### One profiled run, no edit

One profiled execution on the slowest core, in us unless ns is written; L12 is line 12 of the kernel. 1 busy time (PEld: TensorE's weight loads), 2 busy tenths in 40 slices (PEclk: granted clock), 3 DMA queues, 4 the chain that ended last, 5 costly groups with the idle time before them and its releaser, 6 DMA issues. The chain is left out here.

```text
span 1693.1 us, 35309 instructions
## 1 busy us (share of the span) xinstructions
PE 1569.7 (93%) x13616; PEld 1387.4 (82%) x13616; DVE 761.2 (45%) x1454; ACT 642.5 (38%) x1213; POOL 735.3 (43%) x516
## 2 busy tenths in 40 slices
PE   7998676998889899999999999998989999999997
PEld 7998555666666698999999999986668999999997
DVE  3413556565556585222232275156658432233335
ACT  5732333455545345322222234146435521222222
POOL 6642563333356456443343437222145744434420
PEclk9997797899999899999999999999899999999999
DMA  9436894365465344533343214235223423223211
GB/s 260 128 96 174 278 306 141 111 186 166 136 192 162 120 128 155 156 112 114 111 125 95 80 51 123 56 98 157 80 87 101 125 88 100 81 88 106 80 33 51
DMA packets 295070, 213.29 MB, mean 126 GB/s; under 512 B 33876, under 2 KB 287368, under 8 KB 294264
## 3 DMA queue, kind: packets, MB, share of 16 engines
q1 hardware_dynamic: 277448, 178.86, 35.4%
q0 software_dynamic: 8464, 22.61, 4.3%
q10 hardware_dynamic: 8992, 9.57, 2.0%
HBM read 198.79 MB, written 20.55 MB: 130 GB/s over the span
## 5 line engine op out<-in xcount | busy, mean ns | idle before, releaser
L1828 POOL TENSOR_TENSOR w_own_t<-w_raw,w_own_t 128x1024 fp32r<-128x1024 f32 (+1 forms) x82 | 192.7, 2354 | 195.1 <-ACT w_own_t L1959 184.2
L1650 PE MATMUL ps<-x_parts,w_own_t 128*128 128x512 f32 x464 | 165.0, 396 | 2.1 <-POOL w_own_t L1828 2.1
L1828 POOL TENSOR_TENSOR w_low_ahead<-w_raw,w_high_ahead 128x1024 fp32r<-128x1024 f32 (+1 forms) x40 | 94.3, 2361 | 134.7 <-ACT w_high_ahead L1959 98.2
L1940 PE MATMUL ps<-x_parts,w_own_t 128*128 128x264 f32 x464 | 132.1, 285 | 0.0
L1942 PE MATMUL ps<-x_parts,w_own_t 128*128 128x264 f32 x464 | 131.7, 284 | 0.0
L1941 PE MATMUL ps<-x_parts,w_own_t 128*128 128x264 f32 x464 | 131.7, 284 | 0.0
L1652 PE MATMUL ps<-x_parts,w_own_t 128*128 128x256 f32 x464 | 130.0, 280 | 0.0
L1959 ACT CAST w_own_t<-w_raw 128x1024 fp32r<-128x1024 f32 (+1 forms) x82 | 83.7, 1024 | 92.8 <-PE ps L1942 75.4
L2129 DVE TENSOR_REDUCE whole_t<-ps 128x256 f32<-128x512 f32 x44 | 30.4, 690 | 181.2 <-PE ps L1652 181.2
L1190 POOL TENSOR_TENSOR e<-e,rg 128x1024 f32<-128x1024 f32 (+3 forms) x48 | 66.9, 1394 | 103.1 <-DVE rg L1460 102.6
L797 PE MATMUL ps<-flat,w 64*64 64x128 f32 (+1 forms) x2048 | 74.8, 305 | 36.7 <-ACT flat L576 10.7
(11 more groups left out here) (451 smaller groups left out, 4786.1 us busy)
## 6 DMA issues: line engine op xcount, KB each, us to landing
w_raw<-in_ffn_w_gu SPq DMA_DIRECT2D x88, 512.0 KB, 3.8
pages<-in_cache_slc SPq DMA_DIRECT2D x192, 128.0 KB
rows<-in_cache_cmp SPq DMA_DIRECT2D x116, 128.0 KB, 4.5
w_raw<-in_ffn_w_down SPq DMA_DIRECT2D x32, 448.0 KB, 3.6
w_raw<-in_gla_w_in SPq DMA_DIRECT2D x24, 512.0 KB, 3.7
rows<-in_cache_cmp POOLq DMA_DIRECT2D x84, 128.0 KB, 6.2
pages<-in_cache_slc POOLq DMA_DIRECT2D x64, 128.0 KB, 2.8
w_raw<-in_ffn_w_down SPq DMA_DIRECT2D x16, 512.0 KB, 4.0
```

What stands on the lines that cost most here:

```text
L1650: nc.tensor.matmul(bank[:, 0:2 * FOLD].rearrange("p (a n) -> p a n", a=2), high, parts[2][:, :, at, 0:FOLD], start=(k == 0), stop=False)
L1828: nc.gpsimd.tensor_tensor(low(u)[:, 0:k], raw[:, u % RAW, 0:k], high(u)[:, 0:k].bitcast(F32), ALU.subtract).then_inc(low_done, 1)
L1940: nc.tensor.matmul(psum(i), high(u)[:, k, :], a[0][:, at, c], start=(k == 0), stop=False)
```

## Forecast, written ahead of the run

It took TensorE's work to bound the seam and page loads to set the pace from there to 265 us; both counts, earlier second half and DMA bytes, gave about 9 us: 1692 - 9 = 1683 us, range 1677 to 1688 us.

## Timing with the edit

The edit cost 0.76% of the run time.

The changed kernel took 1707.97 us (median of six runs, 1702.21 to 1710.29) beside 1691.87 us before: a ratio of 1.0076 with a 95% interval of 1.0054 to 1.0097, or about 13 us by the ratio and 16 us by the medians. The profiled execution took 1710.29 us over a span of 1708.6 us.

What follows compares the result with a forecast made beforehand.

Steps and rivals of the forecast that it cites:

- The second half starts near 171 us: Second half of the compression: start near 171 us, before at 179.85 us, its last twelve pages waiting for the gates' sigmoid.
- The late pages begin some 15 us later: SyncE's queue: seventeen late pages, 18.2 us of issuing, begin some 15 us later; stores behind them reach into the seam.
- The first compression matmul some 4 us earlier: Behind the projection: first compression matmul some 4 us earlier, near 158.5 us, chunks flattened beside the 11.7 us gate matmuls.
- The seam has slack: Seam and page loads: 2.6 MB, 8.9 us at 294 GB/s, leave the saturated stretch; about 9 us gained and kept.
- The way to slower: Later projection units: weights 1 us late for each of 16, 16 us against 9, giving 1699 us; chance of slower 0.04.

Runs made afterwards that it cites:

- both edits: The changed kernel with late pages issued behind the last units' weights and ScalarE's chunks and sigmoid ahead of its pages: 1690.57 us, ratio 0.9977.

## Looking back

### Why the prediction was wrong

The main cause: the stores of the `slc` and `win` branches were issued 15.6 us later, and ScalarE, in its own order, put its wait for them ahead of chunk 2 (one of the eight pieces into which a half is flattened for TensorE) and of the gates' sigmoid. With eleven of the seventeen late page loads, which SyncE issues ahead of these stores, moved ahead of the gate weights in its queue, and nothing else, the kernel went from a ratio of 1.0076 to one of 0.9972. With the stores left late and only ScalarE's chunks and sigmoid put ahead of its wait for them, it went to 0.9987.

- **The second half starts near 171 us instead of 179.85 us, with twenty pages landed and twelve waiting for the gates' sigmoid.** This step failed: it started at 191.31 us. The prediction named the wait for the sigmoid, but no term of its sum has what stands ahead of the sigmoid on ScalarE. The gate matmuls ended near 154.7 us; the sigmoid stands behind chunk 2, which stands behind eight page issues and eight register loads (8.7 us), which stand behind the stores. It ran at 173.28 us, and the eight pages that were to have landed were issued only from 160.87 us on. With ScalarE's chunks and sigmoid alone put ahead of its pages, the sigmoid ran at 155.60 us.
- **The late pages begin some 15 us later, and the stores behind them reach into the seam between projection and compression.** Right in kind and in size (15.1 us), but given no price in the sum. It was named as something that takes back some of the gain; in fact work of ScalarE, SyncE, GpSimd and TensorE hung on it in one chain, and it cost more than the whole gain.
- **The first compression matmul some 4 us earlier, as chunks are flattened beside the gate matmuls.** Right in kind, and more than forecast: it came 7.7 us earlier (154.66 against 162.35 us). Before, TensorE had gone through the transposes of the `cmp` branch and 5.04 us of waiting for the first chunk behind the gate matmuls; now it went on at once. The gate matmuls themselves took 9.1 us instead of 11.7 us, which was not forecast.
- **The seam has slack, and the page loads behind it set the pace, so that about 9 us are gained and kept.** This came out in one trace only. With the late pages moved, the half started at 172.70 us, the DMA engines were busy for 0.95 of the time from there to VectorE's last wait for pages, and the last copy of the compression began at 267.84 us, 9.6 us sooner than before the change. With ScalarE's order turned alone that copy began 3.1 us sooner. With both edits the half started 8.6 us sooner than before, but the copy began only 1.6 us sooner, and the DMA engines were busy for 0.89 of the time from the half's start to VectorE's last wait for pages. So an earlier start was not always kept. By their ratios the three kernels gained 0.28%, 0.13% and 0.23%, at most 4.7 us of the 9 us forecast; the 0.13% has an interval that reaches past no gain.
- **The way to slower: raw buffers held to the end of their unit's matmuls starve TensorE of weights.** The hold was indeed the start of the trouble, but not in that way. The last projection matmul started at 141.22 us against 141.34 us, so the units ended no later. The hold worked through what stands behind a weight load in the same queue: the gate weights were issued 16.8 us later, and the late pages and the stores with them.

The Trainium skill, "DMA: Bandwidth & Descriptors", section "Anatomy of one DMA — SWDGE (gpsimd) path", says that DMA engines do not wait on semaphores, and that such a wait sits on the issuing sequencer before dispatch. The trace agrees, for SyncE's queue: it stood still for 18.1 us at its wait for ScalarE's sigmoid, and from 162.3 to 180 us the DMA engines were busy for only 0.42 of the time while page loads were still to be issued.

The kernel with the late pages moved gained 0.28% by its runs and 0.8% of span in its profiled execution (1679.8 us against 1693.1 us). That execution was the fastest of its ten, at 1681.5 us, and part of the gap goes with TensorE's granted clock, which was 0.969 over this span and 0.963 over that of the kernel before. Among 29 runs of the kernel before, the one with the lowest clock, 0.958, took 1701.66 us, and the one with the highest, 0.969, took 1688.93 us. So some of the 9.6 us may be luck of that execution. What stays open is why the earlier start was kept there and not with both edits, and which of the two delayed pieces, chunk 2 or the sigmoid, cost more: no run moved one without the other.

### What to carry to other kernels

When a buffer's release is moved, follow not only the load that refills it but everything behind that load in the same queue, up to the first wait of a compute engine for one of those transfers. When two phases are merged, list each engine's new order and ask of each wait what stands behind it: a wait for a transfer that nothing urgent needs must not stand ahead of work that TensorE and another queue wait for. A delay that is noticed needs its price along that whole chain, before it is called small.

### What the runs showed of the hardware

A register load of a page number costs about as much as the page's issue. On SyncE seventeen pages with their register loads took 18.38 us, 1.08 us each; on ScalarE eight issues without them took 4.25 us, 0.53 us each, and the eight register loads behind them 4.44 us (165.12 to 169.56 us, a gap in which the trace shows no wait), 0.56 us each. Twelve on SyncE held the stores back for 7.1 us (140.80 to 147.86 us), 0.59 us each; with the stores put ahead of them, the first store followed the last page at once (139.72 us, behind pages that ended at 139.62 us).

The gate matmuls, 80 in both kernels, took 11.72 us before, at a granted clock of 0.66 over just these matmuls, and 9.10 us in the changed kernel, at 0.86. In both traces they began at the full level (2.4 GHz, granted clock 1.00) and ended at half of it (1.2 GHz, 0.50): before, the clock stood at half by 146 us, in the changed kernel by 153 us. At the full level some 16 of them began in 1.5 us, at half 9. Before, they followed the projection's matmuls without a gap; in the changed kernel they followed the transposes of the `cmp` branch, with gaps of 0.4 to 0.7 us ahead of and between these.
··········
:: EXERCISE DIRECTIONS ::
Among the lines above, repeat exactly those from the line with "- both edits: The" to the line with "- **The late", counting both ends.

:: EXERCISE ANSWER ::
- both edits: The changed kernel with late pages issued behind the last units' weights and ScalarE's chunks and sigmoid ahead of its pages: 1690.57 us, ratio 0.9977.

## Looking back

### Why the prediction was wrong

The main cause: the stores of the `slc` and `win` branches were issued 15.6 us later, and ScalarE, in its own order, put its wait for them ahead of chunk 2 (one of the eight pieces into which a half is flattened for TensorE) and of the gates' sigmoid. With eleven of the seventeen late page loads, which SyncE issues ahead of these stores, moved ahead of the gate weights in its queue, and nothing else, the kernel went from a ratio of 1.0076 to one of 0.9972. With the stores left late and only ScalarE's chunks and sigmoid put ahead of its wait for them, it went to 0.9987.

- **The second half starts near 171 us instead of 179.85 us, with twenty pages landed and twelve waiting for the gates' sigmoid.** This step failed: it started at 191.31 us. The prediction named the wait for the sigmoid, but no term of its sum has what stands ahead of the sigmoid on ScalarE. The gate matmuls ended near 154.7 us; the sigmoid stands behind chunk 2, which stands behind eight page issues and eight register loads (8.7 us), which stand behind the stores. It ran at 173.28 us, and the eight pages that were to have landed were issued only from 160.87 us on. With ScalarE's chunks and sigmoid alone put ahead of its pages, the sigmoid ran at 155.60 us.
- **The late pages begin some 15 us later, and the stores behind them reach into the seam between projection and compression.** Right in kind and in size (15.1 us), but given no price in the sum. It was named as something that takes back some of the gain; in fact work of ScalarE, SyncE, GpSimd and TensorE hung on it in one chain, and it cost more than the whole gain.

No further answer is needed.